> _What you need to do_: Word for word, set down every line of the entries below from the line with "earlier. This closes." to the line with "with first True.", including both, and no other line.

> _Records supplied_:

++++++

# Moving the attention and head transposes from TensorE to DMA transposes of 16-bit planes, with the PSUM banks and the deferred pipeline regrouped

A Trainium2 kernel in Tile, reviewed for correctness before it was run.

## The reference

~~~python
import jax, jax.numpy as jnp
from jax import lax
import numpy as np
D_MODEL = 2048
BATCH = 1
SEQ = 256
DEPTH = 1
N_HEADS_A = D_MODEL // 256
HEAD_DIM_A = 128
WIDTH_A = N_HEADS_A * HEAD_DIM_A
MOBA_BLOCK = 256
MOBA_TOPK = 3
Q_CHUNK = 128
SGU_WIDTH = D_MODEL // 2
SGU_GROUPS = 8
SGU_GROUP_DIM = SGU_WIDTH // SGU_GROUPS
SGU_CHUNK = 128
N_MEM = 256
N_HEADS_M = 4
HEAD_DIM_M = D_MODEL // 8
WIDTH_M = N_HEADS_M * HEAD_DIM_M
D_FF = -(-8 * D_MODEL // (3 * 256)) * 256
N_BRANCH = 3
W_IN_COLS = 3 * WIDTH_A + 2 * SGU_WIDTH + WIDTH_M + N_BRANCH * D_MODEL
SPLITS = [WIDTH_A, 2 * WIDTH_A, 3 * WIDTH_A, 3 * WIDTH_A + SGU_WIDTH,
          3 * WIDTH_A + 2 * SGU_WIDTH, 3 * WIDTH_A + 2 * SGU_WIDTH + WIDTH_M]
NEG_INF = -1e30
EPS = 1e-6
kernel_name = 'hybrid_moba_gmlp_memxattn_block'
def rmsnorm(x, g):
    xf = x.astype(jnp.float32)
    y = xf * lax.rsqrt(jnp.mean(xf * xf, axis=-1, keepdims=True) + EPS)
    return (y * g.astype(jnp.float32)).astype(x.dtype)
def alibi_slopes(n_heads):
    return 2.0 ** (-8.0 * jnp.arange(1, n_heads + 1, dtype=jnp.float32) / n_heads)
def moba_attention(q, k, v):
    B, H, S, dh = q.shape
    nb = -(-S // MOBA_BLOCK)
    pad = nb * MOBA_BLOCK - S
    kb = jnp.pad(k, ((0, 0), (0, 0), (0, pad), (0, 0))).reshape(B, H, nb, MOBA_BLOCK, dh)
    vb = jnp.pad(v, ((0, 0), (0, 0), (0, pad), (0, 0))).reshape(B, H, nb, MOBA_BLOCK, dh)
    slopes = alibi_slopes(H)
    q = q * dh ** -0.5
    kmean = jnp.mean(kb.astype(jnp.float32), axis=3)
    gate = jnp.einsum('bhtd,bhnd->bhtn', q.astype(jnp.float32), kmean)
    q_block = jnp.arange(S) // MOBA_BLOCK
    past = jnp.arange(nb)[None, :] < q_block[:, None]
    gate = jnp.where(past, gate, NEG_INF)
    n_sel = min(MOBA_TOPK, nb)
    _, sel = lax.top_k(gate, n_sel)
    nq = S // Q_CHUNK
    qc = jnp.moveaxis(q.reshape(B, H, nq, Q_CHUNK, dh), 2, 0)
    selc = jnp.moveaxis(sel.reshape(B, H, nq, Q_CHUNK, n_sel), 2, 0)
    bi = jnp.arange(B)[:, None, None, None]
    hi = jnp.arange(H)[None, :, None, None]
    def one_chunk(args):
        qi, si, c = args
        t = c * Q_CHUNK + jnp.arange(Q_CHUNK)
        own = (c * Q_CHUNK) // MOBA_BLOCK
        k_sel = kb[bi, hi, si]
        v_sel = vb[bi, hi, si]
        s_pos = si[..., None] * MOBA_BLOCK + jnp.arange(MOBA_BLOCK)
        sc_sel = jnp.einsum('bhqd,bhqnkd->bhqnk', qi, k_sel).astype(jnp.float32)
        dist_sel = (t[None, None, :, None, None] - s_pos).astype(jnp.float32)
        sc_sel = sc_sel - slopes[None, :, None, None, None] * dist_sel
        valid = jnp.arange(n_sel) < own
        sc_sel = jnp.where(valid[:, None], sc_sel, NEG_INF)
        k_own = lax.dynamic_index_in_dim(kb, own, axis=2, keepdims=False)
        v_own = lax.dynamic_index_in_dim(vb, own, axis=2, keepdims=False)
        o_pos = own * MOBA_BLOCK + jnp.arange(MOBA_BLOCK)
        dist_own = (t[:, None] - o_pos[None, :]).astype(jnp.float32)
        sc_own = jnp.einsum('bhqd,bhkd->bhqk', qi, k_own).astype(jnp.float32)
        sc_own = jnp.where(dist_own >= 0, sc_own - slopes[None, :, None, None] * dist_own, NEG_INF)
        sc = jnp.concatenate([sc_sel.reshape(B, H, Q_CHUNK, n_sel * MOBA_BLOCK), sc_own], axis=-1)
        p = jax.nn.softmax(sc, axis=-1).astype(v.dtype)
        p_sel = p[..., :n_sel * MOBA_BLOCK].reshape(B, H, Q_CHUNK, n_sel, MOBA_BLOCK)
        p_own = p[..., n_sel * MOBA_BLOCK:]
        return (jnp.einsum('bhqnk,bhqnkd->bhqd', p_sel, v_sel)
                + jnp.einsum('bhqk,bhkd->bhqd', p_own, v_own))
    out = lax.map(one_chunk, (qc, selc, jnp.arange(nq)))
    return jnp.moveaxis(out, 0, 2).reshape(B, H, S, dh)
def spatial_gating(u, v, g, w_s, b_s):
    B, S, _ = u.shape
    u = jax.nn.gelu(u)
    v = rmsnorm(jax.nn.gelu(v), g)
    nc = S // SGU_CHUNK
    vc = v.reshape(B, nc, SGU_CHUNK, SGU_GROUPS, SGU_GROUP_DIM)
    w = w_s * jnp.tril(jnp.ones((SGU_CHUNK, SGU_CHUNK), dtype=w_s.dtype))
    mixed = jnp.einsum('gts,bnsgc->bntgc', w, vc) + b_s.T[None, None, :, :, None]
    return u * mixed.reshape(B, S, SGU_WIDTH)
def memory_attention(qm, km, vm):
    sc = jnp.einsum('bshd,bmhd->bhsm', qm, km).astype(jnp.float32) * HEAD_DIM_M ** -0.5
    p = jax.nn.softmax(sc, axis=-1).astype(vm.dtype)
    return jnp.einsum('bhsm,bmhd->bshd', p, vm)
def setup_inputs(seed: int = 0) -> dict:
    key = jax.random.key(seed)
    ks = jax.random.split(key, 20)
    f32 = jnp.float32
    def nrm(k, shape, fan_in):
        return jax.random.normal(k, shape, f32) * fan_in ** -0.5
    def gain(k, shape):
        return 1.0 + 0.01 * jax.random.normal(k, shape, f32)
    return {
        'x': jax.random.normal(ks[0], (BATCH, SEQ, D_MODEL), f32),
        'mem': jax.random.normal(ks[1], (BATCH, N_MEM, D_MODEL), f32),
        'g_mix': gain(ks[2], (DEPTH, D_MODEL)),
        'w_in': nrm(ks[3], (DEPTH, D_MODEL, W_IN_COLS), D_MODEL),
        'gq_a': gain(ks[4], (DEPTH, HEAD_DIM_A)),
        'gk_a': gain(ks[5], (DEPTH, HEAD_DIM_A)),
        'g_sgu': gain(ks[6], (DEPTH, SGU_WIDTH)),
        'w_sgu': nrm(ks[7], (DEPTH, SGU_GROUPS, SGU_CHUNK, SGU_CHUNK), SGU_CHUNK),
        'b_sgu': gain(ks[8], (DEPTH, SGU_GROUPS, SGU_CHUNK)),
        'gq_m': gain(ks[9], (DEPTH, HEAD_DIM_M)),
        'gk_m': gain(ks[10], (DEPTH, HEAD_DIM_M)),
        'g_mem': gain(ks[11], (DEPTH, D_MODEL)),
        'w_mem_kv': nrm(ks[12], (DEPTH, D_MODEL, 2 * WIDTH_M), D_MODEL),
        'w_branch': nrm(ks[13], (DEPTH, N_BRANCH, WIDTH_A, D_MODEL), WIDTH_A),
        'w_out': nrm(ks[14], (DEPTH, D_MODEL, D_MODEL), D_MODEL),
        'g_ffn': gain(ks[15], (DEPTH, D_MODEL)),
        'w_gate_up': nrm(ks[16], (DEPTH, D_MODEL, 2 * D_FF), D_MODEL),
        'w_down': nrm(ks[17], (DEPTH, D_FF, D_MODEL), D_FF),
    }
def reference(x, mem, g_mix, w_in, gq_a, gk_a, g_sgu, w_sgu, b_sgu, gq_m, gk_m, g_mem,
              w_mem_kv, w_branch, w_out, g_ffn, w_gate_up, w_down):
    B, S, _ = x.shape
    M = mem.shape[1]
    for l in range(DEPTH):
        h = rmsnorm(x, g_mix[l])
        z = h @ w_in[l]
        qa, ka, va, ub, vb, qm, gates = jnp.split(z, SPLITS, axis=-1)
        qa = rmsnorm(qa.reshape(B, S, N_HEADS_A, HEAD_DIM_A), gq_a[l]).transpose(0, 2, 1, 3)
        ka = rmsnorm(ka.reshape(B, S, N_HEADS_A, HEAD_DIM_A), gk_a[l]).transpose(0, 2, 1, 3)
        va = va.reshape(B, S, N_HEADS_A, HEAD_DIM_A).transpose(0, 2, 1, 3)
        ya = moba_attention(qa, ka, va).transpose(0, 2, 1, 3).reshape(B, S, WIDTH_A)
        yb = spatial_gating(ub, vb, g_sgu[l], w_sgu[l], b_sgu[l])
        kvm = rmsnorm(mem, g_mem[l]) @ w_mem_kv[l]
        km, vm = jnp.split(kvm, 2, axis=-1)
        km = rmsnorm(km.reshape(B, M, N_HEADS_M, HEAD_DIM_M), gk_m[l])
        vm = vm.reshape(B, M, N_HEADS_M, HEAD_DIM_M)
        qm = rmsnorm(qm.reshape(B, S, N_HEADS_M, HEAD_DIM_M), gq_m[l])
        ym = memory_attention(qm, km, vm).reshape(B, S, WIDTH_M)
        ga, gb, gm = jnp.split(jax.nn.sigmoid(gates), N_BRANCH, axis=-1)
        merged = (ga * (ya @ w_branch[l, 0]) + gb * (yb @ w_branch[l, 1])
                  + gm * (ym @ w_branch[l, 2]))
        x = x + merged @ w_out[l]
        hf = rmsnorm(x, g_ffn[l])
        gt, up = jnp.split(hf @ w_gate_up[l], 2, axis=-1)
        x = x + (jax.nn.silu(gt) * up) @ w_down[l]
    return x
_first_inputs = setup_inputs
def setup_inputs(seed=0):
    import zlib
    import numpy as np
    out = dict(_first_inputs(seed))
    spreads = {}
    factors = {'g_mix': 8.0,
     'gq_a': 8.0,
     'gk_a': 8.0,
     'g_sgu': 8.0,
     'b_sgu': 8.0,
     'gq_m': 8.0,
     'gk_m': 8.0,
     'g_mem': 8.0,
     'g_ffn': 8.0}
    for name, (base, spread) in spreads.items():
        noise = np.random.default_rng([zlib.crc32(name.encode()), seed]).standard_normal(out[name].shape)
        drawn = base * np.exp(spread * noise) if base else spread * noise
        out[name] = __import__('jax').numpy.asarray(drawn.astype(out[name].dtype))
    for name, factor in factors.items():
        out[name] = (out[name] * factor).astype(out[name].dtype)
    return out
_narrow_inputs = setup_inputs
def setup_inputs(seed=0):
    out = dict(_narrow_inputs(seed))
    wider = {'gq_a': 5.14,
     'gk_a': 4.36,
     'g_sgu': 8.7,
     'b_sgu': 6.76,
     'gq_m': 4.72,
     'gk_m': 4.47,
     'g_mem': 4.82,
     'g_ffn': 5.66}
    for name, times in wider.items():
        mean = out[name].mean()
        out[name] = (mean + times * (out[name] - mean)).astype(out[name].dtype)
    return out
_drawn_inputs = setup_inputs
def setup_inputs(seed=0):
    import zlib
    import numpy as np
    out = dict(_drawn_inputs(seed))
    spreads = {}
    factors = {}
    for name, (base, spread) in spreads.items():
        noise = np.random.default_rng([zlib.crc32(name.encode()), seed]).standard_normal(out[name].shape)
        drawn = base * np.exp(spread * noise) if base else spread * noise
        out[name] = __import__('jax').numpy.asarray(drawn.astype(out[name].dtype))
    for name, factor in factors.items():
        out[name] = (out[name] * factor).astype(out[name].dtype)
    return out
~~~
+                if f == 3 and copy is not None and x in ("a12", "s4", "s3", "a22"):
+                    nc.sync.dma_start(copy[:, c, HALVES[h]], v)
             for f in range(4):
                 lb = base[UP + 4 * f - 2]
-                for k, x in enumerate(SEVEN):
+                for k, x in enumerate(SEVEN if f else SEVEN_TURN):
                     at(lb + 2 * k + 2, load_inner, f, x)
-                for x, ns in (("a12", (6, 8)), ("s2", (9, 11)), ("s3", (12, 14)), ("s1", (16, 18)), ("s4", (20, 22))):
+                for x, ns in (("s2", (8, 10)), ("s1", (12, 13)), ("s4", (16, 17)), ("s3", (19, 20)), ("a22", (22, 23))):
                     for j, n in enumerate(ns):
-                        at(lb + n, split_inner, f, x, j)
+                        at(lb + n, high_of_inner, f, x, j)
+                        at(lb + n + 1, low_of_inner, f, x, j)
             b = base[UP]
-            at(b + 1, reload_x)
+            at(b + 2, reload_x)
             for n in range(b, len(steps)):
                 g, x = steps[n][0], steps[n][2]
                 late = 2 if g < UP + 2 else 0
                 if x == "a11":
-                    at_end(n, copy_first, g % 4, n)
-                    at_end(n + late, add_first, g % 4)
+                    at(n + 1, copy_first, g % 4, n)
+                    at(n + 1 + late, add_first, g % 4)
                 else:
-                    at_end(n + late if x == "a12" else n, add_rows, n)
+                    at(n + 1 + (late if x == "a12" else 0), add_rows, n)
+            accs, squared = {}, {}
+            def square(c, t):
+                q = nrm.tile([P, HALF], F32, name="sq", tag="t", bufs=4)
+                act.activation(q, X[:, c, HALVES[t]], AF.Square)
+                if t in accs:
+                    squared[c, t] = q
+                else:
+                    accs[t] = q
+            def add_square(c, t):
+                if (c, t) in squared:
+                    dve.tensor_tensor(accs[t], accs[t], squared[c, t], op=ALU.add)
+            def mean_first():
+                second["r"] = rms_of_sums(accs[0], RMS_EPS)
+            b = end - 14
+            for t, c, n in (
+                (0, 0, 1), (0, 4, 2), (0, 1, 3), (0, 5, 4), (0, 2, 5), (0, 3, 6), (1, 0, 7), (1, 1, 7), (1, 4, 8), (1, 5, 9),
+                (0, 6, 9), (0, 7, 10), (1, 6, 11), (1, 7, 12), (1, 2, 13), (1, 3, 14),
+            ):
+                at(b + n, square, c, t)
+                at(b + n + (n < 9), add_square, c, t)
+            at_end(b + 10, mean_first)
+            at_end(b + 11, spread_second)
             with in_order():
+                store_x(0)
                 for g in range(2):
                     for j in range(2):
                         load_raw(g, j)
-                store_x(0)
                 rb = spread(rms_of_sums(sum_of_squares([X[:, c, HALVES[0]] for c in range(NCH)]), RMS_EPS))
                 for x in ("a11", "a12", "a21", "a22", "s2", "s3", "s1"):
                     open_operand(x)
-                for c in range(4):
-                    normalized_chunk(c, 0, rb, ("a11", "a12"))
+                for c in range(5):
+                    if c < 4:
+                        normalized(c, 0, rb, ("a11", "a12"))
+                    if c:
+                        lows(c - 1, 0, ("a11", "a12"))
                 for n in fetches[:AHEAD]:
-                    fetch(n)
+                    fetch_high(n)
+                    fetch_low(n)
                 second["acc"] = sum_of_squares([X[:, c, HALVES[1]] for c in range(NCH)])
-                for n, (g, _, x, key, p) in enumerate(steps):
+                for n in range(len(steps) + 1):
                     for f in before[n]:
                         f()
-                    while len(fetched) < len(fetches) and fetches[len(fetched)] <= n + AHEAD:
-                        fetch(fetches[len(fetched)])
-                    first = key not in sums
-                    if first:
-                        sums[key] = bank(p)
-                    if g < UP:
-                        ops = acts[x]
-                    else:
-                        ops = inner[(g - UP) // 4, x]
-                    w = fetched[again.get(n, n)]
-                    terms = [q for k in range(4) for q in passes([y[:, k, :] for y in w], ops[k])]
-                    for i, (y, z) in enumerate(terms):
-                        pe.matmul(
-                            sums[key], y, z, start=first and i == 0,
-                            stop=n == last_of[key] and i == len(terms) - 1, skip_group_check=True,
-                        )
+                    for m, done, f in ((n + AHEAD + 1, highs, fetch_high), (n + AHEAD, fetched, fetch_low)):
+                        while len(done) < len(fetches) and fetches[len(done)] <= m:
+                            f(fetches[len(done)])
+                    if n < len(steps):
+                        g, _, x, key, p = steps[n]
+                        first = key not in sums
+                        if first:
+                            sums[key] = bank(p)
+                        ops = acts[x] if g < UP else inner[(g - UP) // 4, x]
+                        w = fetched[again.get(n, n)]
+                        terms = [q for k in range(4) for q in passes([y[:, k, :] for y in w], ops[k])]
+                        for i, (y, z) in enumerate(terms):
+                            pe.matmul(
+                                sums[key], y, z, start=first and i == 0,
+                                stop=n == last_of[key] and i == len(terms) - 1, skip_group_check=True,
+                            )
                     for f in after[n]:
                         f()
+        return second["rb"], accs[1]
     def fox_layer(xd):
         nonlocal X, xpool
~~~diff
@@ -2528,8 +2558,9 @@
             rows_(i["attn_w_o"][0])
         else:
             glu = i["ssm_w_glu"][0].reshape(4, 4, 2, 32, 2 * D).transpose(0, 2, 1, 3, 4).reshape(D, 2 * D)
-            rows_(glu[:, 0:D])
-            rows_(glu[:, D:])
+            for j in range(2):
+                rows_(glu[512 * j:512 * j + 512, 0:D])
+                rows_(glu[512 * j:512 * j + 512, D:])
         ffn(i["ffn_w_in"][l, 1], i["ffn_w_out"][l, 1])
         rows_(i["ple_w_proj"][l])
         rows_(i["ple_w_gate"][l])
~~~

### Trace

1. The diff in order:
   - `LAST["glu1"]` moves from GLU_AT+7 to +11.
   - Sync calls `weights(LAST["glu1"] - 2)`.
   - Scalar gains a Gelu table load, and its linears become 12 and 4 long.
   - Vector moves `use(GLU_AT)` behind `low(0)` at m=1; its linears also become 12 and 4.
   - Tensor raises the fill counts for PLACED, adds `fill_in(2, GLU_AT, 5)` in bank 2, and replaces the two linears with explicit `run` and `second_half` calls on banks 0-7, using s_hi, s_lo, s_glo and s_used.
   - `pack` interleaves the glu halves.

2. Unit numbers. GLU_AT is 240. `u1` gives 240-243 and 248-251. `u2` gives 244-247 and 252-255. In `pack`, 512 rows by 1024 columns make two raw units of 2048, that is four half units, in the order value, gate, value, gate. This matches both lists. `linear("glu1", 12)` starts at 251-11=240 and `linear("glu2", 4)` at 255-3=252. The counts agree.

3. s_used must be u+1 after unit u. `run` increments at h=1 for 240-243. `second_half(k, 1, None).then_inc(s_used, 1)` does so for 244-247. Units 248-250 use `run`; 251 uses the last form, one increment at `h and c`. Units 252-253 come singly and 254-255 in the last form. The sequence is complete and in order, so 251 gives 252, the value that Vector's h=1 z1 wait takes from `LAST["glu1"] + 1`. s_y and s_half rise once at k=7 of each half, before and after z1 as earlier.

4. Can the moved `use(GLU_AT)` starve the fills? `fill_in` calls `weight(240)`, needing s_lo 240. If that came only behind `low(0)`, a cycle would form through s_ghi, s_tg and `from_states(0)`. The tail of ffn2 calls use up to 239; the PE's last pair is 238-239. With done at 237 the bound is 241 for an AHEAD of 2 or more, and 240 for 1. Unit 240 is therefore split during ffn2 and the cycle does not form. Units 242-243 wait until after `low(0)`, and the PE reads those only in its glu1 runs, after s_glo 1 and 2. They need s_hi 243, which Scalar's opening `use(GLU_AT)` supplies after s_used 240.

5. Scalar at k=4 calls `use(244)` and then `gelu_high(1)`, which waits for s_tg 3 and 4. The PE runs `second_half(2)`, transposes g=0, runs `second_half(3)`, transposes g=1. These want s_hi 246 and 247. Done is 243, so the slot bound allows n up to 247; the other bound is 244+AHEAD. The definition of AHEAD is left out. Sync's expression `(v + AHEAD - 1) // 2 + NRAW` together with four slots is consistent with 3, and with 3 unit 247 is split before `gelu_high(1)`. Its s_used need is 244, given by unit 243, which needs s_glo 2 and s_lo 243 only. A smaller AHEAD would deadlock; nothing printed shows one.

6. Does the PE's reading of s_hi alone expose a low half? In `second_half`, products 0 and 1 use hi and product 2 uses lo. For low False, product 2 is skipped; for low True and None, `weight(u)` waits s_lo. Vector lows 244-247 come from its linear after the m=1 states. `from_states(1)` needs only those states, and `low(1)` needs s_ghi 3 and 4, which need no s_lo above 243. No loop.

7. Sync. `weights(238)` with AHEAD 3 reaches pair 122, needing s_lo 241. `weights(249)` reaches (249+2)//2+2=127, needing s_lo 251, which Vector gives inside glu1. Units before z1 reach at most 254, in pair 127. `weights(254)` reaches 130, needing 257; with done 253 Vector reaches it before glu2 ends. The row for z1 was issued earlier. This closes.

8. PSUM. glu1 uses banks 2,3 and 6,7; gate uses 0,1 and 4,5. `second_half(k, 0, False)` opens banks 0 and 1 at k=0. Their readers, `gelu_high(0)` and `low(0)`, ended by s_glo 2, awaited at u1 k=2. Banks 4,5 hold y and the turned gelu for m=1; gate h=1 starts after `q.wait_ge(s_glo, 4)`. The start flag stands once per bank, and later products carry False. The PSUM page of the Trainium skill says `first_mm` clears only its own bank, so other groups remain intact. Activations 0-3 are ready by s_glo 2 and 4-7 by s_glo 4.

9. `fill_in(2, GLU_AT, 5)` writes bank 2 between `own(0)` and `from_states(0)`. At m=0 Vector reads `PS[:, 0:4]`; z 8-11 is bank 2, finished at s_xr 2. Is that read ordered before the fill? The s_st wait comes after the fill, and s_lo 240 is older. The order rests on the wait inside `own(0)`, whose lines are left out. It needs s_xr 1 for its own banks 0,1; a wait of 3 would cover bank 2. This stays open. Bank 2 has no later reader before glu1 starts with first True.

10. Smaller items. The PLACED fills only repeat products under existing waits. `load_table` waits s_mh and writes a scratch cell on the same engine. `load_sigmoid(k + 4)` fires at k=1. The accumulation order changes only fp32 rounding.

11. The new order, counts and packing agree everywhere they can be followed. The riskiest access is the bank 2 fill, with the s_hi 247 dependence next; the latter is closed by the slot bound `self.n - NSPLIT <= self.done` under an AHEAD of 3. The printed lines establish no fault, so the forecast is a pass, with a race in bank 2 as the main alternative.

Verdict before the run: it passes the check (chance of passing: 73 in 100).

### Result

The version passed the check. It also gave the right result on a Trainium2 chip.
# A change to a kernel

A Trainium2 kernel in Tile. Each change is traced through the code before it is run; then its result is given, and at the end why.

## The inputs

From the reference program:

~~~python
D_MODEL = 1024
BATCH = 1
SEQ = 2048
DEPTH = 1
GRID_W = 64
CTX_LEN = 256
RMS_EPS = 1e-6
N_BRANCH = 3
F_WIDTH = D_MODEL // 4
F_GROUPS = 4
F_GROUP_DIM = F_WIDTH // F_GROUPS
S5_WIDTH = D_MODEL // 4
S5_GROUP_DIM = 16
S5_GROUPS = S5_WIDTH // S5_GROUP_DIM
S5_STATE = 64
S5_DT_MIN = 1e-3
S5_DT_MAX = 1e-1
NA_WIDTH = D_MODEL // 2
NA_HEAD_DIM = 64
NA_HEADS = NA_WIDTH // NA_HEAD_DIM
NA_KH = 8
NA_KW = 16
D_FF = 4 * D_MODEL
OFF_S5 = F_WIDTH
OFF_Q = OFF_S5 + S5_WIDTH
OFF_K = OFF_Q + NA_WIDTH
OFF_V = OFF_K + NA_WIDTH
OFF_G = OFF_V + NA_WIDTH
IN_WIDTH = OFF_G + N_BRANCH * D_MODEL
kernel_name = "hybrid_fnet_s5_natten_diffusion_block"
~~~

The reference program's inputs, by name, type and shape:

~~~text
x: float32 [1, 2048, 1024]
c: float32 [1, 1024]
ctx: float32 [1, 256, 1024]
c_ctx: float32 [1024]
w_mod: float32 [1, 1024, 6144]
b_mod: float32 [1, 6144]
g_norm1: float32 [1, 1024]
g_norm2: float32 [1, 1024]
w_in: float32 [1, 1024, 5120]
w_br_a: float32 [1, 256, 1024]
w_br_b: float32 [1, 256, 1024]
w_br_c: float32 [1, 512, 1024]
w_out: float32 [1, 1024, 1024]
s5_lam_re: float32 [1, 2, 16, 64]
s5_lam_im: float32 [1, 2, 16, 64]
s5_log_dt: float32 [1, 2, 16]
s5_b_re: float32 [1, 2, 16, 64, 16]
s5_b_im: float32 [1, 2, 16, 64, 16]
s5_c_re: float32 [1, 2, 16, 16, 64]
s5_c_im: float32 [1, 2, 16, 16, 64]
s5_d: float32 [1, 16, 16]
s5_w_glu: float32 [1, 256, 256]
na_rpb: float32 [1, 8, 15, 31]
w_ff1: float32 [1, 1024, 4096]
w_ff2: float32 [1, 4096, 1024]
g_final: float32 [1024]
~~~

++++++

> _Completed exercise_:
7. Sync. `weights(238)` with AHEAD 3 reaches pair 122, needing s_lo 241. `weights(249)` reaches (249+2)//2+2=127, needing s_lo 251, which Vector gives inside glu1. Units before z1 reach at most 254, in pair 127. `weights(254)` reaches 130, needing 257; with done 253 Vector reaches it before glu2 ends. The row for z1 was issued earlier. This closes.

8. PSUM. glu1 uses banks 2,3 and 6,7; gate uses 0,1 and 4,5. `second_half(k, 0, False)` opens banks 0 and 1 at k=0. Their readers, `gelu_high(0)` and `low(0)`, ended by s_glo 2, awaited at u1 k=2. Banks 4,5 hold y and the turned gelu for m=1; gate h=1 starts after `q.wait_ge(s_glo, 4)`. The start flag stands once per bank, and later products carry False. The PSUM page of the Trainium skill says `first_mm` clears only its own bank, so other groups remain intact. Activations 0-3 are ready by s_glo 2 and 4-7 by s_glo 4.

9. `fill_in(2, GLU_AT, 5)` writes bank 2 between `own(0)` and `from_states(0)`. At m=0 Vector reads `PS[:, 0:4]`; z 8-11 is bank 2, finished at s_xr 2. Is that read ordered before the fill? The s_st wait comes after the fill, and s_lo 240 is older. The order rests on the wait inside `own(0)`, whose lines are left out. It needs s_xr 1 for its own banks 0,1; a wait of 3 would cover bank 2. This stays open. Bank 2 has no later reader before glu1 starts with first True.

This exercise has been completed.